How do the lines below between the ones holding "for paired groups." and "3. Is the algebra", inclusive, read? Give them again exactly, with no other lines.

Segment Start: Entries provided

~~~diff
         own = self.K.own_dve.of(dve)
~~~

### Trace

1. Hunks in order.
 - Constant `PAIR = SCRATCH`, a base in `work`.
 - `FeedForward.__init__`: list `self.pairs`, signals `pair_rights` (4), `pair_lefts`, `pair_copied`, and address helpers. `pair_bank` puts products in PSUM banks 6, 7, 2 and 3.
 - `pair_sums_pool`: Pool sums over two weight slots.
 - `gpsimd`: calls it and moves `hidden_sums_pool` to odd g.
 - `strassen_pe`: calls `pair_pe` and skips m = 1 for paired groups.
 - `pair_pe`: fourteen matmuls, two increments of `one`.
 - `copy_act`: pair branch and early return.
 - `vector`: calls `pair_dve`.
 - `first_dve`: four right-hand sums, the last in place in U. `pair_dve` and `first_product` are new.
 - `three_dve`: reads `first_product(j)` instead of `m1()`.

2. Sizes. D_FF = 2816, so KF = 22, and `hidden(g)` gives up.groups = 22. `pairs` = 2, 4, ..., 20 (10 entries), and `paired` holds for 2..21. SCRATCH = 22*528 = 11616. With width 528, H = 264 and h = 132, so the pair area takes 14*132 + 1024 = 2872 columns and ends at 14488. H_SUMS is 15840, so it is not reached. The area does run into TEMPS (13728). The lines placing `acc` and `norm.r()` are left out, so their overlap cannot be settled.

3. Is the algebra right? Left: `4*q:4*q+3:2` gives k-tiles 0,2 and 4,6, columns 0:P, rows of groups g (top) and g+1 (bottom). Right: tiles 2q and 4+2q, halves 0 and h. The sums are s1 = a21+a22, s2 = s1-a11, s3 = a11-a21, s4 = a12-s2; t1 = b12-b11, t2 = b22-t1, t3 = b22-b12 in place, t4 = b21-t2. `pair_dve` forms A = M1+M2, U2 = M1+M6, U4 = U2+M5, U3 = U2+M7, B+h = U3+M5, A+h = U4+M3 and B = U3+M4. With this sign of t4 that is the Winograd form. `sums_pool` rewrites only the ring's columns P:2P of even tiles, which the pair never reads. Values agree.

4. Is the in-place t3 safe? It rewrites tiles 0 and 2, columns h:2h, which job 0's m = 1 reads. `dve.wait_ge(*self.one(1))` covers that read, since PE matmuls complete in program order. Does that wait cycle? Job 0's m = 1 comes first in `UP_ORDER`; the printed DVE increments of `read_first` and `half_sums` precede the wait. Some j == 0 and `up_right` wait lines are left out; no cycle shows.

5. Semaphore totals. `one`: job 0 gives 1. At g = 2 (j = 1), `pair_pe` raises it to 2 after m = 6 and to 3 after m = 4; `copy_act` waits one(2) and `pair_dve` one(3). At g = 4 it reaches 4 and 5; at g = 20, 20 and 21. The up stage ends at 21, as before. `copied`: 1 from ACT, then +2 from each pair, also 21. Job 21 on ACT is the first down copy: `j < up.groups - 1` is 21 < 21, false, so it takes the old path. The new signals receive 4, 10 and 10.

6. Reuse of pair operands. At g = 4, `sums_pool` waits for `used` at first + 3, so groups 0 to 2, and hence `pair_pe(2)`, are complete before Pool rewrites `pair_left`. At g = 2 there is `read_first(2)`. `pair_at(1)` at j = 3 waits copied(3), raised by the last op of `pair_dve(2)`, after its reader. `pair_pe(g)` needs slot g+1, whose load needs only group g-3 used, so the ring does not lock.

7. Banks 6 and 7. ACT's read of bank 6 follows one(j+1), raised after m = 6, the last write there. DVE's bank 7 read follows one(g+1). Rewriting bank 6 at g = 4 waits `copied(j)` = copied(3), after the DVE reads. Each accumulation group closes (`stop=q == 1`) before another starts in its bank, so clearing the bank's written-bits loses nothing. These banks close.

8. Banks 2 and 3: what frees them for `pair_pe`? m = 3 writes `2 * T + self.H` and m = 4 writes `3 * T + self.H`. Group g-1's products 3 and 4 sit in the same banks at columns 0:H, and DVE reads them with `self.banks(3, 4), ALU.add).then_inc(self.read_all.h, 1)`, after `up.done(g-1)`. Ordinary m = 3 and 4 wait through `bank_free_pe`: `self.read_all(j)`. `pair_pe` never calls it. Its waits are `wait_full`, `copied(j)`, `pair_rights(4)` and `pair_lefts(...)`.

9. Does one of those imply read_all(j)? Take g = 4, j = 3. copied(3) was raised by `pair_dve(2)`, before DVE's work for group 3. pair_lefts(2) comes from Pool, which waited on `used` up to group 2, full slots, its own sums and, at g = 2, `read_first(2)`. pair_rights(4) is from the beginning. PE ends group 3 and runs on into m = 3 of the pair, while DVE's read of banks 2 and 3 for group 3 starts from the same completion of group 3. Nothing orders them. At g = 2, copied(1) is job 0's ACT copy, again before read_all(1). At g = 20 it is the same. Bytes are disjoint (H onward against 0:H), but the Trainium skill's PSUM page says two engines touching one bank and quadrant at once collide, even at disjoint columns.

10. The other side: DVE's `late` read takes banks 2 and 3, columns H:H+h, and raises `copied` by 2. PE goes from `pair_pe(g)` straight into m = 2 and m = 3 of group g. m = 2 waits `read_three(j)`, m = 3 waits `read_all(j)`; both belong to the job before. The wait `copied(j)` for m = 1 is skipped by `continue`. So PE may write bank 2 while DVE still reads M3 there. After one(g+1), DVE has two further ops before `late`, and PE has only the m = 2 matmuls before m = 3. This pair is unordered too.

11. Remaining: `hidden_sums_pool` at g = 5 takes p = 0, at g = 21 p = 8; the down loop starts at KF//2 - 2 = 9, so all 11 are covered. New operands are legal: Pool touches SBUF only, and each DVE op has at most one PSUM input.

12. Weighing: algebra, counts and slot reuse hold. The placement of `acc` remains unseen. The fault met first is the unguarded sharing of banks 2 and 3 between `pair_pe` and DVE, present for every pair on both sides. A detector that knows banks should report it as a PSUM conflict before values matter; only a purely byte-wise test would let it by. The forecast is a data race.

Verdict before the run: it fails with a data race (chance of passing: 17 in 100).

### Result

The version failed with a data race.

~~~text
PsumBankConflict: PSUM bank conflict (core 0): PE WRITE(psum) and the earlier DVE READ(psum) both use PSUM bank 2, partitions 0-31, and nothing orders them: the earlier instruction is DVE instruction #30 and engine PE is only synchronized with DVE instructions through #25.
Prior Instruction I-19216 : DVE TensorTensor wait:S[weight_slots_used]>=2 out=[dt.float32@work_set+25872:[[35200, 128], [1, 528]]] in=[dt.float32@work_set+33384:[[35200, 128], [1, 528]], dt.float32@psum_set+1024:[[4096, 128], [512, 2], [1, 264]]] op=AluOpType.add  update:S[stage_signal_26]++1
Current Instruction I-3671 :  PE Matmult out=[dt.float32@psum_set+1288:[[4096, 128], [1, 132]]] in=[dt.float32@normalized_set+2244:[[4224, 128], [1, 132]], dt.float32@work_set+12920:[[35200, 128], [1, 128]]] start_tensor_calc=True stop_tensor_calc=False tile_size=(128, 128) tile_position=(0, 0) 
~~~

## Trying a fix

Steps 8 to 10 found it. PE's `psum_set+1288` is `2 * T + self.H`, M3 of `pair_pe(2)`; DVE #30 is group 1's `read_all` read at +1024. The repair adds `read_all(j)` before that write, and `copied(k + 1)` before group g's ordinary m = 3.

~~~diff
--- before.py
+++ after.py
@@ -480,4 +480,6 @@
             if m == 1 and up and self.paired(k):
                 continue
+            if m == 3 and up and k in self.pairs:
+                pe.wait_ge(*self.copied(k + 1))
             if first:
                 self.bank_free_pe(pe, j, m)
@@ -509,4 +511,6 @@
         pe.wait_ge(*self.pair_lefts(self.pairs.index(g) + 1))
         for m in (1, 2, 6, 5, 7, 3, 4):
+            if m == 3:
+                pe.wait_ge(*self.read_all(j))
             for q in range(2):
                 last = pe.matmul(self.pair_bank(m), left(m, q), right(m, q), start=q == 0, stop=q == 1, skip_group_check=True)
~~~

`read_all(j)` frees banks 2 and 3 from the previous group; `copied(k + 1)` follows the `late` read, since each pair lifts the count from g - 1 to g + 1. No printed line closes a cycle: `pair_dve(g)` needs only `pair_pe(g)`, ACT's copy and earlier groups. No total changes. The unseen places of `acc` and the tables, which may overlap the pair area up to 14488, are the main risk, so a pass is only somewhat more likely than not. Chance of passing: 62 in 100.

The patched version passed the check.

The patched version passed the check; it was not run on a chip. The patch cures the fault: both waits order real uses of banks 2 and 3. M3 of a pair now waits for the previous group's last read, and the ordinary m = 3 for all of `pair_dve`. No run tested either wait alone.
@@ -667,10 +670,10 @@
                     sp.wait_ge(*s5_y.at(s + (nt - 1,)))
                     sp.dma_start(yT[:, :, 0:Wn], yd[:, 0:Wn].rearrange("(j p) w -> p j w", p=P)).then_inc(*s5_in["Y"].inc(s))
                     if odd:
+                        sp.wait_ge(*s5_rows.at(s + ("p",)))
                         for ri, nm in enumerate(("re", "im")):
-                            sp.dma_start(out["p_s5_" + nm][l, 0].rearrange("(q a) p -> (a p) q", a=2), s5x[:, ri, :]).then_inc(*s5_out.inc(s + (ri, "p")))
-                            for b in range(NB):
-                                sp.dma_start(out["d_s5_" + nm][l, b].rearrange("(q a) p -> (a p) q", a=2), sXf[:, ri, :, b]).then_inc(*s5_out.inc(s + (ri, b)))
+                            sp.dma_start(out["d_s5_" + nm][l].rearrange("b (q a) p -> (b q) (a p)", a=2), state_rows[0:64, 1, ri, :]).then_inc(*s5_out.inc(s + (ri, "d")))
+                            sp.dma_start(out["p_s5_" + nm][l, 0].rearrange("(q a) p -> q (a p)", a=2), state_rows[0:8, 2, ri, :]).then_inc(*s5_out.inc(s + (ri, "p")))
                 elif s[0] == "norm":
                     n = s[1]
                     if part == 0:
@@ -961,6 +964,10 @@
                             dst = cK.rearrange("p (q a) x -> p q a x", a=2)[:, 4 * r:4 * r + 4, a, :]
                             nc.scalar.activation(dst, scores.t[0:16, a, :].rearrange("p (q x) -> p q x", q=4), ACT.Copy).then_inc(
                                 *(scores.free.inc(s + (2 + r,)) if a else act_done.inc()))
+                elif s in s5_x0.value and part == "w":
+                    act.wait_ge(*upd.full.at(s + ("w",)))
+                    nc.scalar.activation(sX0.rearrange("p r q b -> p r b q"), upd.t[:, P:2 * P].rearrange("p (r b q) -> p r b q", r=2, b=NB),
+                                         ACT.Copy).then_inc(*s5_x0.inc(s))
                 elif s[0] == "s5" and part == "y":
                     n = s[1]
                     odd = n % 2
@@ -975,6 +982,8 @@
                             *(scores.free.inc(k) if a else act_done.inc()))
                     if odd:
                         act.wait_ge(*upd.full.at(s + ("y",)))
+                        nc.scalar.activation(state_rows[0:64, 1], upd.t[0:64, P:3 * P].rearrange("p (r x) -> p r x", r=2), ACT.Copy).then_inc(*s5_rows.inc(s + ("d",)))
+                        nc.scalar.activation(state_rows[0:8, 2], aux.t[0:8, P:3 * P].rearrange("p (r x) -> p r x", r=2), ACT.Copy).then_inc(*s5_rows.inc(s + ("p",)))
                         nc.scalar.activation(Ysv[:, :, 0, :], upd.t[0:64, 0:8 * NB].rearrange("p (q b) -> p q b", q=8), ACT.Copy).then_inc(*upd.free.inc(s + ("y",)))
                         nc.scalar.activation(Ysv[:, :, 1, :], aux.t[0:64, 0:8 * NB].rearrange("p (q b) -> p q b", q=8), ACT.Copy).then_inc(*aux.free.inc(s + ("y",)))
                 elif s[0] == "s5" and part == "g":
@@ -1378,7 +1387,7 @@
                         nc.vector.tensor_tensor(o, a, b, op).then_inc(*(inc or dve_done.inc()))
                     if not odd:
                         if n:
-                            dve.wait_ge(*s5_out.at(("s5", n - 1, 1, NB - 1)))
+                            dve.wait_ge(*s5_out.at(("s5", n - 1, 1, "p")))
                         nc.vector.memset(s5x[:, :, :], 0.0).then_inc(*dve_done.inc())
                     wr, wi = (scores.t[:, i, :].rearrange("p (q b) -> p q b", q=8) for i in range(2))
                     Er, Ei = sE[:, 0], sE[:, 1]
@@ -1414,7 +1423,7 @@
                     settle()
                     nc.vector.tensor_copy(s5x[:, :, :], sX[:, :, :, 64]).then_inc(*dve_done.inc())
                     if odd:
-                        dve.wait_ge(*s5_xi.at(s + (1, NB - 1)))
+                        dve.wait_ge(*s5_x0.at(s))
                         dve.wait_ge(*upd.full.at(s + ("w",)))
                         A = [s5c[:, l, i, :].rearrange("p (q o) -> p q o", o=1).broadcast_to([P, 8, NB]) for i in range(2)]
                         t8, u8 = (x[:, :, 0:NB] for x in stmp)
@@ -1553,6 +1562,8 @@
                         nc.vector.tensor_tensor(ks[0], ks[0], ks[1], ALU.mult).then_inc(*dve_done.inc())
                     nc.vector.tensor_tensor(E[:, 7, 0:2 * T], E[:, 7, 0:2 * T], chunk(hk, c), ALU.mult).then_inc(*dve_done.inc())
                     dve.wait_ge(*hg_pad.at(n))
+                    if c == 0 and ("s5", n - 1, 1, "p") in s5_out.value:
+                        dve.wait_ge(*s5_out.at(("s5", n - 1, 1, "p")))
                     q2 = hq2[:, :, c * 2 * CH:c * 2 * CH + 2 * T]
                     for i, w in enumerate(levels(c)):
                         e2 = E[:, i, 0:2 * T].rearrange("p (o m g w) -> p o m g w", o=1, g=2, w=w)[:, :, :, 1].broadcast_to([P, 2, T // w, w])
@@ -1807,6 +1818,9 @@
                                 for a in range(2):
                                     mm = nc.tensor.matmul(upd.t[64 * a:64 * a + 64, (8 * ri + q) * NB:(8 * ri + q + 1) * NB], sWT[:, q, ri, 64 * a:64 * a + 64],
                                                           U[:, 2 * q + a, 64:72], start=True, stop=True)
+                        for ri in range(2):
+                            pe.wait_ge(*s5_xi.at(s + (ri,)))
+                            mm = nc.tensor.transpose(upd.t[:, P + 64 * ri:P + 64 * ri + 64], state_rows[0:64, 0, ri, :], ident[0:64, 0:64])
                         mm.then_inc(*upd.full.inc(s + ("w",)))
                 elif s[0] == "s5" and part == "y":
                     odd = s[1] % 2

Segment End: Entries provided

_Response to this exercise_
 - `strassen_pe`: calls `pair_pe` and skips m = 1 for paired groups.
 - `pair_pe`: fourteen matmuls, two increments of `one`.
 - `copy_act`: pair branch and early return.
 - `vector`: calls `pair_dve`.
 - `first_dve`: four right-hand sums, the last in place in U. `pair_dve` and `first_product` are new.
 - `three_dve`: reads `first_product(j)` instead of `m1()`.

2. Sizes. D_FF = 2816, so KF = 22, and `hidden(g)` gives up.groups = 22. `pairs` = 2, 4, ..., 20 (10 entries), and `paired` holds for 2..21. SCRATCH = 22*528 = 11616. With width 528, H = 264 and h = 132, so the pair area takes 14*132 + 1024 = 2872 columns and ends at 14488. H_SUMS is 15840, so it is not reached. The area does run into TEMPS (13728). The lines placing `acc` and `norm.r()` are left out, so their overlap cannot be settled.

3. Is the algebra right? Left: `4*q:4*q+3:2` gives k-tiles 0,2 and 4,6, columns 0:P, rows of groups g (top) and g+1 (bottom). Right: tiles 2q and 4+2q, halves 0 and h. The sums are s1 = a21+a22, s2 = s1-a11, s3 = a11-a21, s4 = a12-s2; t1 = b12-b11, t2 = b22-t1, t3 = b22-b12 in place, t4 = b21-t2. `pair_dve` forms A = M1+M2, U2 = M1+M6, U4 = U2+M5, U3 = U2+M7, B+h = U3+M5, A+h = U4+M3 and B = U3+M4. With this sign of t4 that is the Winograd form. `sums_pool` rewrites only the ring's columns P:2P of even tiles, which the pair never reads. Values agree.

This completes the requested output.